#### Records for this task

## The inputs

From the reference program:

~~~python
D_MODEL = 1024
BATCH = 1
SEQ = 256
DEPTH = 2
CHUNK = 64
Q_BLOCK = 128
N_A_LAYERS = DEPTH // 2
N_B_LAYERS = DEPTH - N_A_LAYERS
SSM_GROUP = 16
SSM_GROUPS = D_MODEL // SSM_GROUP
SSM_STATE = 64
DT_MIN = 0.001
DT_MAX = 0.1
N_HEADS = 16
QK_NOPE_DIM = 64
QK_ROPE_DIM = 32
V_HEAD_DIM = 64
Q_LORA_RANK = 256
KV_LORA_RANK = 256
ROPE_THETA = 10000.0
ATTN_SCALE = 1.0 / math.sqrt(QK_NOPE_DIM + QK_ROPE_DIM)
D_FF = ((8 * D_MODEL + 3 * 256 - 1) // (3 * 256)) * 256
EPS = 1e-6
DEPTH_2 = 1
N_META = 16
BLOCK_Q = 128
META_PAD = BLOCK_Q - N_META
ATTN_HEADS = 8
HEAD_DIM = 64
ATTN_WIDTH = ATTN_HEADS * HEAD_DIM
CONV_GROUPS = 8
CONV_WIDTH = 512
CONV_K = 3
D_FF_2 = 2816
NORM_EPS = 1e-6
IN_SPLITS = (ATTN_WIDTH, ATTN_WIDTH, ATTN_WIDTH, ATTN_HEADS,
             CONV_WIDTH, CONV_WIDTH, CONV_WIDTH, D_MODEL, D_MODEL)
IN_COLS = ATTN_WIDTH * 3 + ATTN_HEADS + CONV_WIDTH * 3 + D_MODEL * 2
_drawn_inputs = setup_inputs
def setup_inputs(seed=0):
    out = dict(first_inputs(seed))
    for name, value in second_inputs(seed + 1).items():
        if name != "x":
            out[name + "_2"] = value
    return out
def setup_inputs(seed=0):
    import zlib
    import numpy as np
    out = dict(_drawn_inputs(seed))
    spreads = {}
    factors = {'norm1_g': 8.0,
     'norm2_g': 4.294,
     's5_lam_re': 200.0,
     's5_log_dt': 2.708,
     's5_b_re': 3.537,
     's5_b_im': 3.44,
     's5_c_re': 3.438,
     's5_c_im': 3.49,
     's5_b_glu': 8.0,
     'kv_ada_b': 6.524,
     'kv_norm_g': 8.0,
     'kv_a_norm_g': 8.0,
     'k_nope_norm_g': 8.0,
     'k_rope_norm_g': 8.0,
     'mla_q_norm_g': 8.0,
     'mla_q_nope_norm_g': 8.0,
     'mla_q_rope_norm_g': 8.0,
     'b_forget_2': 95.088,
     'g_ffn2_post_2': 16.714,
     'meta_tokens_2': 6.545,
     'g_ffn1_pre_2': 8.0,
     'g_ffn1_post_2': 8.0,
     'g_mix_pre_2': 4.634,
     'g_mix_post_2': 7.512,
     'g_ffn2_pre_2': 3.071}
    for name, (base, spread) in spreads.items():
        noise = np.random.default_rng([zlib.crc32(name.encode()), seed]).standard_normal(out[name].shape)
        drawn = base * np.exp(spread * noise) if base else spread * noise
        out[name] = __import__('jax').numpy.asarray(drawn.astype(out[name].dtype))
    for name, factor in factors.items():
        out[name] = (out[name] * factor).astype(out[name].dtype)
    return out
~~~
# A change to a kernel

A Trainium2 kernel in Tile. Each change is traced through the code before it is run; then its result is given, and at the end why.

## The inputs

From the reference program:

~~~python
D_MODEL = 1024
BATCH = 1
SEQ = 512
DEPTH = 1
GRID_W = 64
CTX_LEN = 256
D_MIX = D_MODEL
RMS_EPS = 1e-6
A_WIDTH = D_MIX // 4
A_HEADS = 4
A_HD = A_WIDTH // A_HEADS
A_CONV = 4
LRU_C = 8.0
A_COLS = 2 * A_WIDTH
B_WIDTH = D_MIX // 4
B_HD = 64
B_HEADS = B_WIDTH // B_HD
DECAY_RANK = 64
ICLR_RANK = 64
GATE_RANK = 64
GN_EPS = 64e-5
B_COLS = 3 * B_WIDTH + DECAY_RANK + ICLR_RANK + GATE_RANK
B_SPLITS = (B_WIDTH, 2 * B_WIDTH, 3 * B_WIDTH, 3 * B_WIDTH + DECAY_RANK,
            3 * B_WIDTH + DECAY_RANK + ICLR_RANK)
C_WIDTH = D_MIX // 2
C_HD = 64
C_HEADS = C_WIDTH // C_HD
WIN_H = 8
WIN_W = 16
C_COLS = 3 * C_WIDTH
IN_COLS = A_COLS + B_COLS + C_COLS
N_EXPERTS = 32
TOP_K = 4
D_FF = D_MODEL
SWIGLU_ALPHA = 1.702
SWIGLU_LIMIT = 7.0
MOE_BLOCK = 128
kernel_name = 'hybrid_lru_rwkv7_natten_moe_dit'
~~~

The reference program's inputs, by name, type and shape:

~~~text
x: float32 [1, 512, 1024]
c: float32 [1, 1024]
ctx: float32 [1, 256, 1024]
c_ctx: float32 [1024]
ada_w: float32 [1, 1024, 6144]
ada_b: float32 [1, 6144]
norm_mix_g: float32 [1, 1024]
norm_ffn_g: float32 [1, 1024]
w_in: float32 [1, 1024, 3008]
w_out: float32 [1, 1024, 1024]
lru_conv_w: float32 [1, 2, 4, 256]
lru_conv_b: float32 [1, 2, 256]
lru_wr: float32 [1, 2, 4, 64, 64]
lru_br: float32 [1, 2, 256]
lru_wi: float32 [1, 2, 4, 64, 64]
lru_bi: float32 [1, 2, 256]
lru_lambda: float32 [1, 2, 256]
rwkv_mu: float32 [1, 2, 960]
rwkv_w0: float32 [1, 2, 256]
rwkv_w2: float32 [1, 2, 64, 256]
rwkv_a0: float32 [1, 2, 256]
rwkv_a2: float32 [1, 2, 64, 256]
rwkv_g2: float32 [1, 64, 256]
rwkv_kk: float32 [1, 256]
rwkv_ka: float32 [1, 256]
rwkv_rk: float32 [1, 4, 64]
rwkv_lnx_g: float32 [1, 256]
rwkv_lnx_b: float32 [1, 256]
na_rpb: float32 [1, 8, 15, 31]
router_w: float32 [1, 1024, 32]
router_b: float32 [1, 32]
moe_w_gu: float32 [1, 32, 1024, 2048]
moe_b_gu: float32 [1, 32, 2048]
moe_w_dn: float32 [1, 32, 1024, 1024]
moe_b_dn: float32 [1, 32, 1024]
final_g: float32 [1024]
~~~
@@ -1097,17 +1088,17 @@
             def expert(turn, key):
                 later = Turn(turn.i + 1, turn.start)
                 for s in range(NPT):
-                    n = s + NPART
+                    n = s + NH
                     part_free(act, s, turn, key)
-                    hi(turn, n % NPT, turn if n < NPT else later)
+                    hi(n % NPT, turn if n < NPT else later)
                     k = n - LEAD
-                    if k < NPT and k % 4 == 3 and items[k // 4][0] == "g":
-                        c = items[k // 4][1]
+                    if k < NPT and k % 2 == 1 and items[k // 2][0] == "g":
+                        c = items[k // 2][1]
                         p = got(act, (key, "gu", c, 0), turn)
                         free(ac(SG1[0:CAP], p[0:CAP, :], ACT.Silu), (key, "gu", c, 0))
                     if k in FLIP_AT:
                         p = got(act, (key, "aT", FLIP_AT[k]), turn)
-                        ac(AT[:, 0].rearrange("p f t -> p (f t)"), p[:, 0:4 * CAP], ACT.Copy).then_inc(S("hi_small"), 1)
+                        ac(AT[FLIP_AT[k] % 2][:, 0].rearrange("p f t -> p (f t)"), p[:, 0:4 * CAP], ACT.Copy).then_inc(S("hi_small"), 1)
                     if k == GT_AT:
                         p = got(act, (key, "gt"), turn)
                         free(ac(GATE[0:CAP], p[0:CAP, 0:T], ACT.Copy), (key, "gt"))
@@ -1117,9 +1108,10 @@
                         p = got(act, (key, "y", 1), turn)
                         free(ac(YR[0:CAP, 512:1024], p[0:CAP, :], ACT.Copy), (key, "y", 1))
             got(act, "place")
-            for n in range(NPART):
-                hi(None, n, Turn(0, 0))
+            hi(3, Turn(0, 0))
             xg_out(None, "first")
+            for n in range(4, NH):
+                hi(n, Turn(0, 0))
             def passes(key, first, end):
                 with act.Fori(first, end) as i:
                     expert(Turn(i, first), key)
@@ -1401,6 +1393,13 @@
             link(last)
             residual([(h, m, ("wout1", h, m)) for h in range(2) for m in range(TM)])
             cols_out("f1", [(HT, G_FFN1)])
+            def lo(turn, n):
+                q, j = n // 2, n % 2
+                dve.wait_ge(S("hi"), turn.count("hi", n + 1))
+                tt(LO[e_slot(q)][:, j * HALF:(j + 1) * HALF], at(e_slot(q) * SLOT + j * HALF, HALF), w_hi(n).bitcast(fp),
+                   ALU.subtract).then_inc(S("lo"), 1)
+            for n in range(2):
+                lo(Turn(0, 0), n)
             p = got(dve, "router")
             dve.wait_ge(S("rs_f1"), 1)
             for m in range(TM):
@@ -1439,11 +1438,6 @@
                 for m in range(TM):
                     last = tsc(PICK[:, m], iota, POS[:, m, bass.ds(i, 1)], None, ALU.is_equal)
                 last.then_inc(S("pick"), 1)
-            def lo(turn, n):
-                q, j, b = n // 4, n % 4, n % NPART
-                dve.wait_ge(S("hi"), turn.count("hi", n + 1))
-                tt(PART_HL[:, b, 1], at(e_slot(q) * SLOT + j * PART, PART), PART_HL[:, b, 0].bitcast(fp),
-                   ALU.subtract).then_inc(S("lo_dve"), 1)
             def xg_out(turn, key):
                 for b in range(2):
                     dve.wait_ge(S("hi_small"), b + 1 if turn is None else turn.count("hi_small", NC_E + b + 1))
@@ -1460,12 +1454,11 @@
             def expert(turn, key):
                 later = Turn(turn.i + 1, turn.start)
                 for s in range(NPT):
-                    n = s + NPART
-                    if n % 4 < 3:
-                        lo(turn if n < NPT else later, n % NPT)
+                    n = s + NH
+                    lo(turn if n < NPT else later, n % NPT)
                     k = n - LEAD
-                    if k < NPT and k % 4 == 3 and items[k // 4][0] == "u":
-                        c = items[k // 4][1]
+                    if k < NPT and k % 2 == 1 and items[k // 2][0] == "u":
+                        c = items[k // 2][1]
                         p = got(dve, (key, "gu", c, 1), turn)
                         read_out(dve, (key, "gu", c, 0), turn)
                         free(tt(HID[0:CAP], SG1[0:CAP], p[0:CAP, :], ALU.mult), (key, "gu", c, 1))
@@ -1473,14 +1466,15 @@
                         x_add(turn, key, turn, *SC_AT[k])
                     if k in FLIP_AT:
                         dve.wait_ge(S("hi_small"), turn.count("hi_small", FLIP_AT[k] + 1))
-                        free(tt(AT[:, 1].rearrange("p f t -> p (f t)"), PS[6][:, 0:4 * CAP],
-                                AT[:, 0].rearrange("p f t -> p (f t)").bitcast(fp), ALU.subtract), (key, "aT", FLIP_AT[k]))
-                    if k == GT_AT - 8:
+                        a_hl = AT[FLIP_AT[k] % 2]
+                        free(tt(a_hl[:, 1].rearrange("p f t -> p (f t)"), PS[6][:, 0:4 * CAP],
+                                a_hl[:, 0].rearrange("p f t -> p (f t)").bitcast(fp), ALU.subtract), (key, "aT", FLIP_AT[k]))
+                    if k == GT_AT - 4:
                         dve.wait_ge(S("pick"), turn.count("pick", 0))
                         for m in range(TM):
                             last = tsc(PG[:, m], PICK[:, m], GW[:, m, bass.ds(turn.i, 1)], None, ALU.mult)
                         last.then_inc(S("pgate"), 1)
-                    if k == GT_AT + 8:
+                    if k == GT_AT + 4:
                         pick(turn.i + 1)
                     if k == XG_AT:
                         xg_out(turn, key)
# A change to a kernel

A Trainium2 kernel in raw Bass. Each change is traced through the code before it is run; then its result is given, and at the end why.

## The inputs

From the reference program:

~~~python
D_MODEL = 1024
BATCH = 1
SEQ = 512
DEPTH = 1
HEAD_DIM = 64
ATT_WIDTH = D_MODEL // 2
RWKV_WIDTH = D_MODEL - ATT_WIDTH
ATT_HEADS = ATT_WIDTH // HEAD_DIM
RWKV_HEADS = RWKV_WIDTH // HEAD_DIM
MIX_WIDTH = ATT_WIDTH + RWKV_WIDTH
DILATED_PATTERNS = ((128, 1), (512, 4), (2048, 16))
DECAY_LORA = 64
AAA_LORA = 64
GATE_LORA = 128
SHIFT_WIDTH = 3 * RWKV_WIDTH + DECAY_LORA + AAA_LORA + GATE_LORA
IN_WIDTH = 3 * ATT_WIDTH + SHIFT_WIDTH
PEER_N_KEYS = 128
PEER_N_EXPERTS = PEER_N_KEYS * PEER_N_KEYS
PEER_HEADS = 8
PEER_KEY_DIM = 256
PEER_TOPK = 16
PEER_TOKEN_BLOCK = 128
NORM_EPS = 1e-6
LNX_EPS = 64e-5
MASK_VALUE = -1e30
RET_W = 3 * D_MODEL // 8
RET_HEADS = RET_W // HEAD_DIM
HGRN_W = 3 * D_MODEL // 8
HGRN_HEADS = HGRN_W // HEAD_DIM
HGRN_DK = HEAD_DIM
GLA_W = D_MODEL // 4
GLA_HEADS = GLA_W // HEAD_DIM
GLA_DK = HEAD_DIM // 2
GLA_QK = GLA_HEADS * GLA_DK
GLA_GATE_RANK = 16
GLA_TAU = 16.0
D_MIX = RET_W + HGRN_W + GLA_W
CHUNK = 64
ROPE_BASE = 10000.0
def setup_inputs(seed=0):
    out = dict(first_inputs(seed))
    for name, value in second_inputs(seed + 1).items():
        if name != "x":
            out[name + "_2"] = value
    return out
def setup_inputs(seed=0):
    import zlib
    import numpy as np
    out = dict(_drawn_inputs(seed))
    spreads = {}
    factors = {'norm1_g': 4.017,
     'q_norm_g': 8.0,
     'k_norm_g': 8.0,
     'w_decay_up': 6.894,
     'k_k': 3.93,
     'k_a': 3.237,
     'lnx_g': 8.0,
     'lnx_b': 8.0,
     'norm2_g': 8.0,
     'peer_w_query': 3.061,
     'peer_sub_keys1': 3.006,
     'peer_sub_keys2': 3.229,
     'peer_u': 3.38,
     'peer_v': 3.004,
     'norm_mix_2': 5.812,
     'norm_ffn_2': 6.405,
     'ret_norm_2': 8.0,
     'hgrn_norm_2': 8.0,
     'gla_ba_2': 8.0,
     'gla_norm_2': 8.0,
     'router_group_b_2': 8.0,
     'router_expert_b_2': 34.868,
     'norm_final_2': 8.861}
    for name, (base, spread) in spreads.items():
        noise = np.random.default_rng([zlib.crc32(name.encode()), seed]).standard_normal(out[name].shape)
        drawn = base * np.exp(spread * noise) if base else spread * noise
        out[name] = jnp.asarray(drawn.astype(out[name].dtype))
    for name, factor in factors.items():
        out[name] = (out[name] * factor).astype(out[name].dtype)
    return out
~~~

########

• **Problem description**: Take the lines from the start of the records through the line holding "ATTN_SCALE = 1.0", both included, and please print them exactly, with nothing else.

• **Written reply**:
## The inputs

From the reference program:

~~~python
D_MODEL = 1024
BATCH = 1
SEQ = 256
DEPTH = 2
CHUNK = 64
Q_BLOCK = 128
N_A_LAYERS = DEPTH // 2
N_B_LAYERS = DEPTH - N_A_LAYERS
SSM_GROUP = 16
SSM_GROUPS = D_MODEL // SSM_GROUP
SSM_STATE = 64
DT_MIN = 0.001
DT_MAX = 0.1
N_HEADS = 16
QK_NOPE_DIM = 64
QK_ROPE_DIM = 32
V_HEAD_DIM = 64
Q_LORA_RANK = 256
KV_LORA_RANK = 256
ROPE_THETA = 10000.0
ATTN_SCALE = 1.0 / math.sqrt(QK_NOPE_DIM + QK_ROPE_DIM)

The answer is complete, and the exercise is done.